> Work order:
Gather the lines below that include the string "Four", copying each in full.

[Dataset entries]
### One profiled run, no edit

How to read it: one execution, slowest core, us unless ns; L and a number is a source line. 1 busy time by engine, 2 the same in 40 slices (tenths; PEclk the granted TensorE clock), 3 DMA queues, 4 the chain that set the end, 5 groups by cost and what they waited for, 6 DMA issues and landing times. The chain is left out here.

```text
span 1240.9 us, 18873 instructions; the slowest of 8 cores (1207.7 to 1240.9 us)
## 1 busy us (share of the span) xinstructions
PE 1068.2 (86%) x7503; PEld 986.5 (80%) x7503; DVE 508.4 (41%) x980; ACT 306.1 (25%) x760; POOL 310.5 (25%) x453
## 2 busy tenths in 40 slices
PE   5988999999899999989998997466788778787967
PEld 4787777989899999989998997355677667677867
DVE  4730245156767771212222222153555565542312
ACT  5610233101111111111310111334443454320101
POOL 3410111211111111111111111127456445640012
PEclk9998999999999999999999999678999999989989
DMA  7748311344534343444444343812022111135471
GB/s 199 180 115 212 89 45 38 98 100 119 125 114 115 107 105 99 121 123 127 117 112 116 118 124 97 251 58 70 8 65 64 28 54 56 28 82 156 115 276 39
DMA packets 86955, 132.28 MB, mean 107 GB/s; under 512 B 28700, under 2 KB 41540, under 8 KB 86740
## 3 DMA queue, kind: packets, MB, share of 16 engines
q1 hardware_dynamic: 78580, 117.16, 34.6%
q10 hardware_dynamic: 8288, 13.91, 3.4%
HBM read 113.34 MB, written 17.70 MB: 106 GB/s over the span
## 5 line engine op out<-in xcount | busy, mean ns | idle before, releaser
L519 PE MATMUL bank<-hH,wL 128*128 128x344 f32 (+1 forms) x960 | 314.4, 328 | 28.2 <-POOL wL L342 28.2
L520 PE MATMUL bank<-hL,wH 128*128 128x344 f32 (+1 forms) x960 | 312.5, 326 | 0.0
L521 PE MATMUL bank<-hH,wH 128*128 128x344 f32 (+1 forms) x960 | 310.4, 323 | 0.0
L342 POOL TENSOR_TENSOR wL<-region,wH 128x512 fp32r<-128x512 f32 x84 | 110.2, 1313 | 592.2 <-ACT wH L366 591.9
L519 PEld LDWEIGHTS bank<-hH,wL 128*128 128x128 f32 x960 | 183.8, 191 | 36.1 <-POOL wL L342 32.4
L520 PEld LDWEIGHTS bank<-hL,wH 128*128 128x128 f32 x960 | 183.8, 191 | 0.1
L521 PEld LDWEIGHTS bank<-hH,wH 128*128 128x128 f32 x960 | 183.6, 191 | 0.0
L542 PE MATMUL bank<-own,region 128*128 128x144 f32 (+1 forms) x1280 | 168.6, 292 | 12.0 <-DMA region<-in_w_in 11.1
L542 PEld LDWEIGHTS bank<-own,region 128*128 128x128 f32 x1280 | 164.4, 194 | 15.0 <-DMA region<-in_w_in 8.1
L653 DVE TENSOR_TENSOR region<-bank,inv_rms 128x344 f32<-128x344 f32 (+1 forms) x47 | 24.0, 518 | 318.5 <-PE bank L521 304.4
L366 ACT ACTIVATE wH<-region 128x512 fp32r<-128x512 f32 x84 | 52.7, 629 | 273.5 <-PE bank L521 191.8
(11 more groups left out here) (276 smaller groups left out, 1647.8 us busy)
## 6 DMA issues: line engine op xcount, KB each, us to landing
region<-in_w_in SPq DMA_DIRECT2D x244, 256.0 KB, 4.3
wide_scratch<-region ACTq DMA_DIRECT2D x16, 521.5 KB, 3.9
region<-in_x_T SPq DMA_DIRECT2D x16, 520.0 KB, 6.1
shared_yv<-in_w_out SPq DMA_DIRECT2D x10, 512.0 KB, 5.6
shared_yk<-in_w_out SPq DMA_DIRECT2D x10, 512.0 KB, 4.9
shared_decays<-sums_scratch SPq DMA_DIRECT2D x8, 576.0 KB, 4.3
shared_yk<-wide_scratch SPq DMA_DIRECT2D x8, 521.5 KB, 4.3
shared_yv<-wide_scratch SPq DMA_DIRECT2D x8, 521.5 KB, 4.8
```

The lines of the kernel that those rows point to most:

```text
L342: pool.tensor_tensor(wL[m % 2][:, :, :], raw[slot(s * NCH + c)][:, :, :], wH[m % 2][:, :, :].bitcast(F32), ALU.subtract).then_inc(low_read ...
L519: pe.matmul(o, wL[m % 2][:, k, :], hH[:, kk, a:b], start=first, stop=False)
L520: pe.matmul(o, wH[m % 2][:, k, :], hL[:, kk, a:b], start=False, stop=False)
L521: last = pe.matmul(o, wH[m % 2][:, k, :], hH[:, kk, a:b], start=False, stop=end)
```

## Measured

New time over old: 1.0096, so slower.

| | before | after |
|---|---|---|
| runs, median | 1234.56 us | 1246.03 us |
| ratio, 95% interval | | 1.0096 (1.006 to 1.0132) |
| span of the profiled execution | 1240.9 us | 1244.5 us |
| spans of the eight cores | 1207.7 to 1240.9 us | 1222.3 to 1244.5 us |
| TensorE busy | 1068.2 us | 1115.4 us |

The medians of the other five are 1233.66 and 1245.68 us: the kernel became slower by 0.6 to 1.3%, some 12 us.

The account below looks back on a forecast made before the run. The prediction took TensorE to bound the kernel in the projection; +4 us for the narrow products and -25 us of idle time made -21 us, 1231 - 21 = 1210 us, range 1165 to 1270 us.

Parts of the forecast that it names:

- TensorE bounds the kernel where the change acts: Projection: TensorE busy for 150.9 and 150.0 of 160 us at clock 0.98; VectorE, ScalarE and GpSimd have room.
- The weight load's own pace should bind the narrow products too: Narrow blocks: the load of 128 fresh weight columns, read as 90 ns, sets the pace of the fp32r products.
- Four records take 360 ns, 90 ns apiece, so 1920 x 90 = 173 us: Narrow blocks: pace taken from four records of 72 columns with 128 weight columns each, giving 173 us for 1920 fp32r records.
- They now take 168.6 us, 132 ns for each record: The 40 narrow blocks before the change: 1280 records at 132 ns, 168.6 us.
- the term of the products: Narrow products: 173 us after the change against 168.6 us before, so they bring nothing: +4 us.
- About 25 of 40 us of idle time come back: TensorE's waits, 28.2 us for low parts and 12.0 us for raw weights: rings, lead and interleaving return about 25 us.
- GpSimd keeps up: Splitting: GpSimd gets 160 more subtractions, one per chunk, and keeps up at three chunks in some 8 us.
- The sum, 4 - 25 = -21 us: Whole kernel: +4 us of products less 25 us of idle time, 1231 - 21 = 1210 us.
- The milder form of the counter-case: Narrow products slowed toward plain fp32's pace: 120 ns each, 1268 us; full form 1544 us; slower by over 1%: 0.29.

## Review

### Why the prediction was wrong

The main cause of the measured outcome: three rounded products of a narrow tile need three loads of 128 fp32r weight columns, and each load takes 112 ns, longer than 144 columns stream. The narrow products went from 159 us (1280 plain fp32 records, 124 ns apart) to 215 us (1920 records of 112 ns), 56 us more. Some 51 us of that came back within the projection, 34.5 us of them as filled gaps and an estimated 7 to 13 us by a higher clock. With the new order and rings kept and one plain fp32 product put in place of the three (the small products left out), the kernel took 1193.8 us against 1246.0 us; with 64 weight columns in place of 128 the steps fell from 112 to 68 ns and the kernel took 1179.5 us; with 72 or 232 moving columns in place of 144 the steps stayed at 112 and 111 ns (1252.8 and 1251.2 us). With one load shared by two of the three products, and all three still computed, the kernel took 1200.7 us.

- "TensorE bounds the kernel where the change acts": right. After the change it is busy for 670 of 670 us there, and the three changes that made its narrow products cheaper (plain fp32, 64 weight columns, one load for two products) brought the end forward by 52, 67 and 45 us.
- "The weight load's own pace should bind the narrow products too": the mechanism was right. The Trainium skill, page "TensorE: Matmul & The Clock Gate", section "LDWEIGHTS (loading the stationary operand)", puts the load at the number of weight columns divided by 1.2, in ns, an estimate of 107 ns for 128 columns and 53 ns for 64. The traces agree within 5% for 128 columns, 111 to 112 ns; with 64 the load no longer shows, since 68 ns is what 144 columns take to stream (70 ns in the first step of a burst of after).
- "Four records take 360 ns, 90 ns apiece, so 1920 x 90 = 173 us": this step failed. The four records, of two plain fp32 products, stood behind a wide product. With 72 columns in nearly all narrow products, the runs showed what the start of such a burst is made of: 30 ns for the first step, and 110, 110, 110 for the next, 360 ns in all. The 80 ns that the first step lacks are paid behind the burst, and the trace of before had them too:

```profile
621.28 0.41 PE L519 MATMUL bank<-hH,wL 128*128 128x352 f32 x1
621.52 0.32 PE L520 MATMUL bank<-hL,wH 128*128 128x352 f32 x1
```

> Solved exercise:
- Four records take 360 ns, 90 ns apiece, so 1920 x 90 = 173 us: Narrow blocks: pace taken from four records of 72 columns with 128 weight columns each, giving 173 us for 1920 fp32r records.
- "Four records take 360 ns, 90 ns apiece, so 1920 x 90 = 173 us": this step failed. The four records, of two plain fp32 products, stood behind a wide product. With 72 columns in nearly all narrow products, the runs showed what the start of such a burst is made of: 30 ns for the first step, and 110, 110, 110 for the next, 360 ns in all. The 80 ns that the first step lacks are paid behind the burst, and the trace of before had them too:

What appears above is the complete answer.